──────── Data extract

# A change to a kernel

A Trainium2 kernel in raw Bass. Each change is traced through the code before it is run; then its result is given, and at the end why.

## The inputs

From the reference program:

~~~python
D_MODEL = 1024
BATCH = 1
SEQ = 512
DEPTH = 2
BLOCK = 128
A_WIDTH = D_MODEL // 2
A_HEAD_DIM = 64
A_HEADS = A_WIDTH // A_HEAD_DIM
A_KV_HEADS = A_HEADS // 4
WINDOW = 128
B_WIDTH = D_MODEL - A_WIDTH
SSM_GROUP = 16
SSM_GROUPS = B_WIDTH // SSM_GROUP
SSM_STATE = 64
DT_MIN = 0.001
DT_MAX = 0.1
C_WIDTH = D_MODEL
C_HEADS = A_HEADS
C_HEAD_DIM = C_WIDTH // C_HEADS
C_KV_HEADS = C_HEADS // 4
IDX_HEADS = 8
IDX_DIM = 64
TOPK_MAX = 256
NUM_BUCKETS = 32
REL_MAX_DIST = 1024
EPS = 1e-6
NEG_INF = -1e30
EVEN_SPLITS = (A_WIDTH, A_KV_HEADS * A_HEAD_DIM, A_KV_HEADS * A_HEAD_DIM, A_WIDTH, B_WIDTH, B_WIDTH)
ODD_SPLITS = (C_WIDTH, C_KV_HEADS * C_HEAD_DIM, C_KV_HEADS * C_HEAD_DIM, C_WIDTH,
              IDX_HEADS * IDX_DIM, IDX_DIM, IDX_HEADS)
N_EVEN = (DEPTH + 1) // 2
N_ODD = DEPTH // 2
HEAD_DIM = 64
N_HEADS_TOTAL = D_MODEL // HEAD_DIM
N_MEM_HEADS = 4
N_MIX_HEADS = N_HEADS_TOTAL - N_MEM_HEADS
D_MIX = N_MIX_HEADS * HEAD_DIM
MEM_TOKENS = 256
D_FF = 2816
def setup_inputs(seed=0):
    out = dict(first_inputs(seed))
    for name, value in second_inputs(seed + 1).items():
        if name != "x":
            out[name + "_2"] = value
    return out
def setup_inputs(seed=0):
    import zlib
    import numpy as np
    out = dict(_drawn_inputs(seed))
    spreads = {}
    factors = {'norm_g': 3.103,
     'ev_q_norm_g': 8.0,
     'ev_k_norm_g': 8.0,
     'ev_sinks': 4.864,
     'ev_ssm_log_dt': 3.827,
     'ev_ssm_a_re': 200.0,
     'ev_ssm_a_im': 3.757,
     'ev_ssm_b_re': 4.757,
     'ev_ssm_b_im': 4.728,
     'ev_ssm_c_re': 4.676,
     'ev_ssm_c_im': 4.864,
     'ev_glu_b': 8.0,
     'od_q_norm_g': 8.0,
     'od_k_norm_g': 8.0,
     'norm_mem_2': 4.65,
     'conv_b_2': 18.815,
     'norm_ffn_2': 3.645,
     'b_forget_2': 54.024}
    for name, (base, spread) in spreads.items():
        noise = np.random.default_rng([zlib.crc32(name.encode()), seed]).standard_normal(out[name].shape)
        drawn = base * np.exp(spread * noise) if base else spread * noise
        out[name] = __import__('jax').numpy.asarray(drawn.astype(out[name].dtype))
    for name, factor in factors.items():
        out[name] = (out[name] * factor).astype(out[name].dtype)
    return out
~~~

────────────────

| Assignment |
Report every line of the data above that contains the string "value" by copying it in full.

| Expected answer |
    for name, value in second_inputs(seed + 1).items():
            out[name + "_2"] = value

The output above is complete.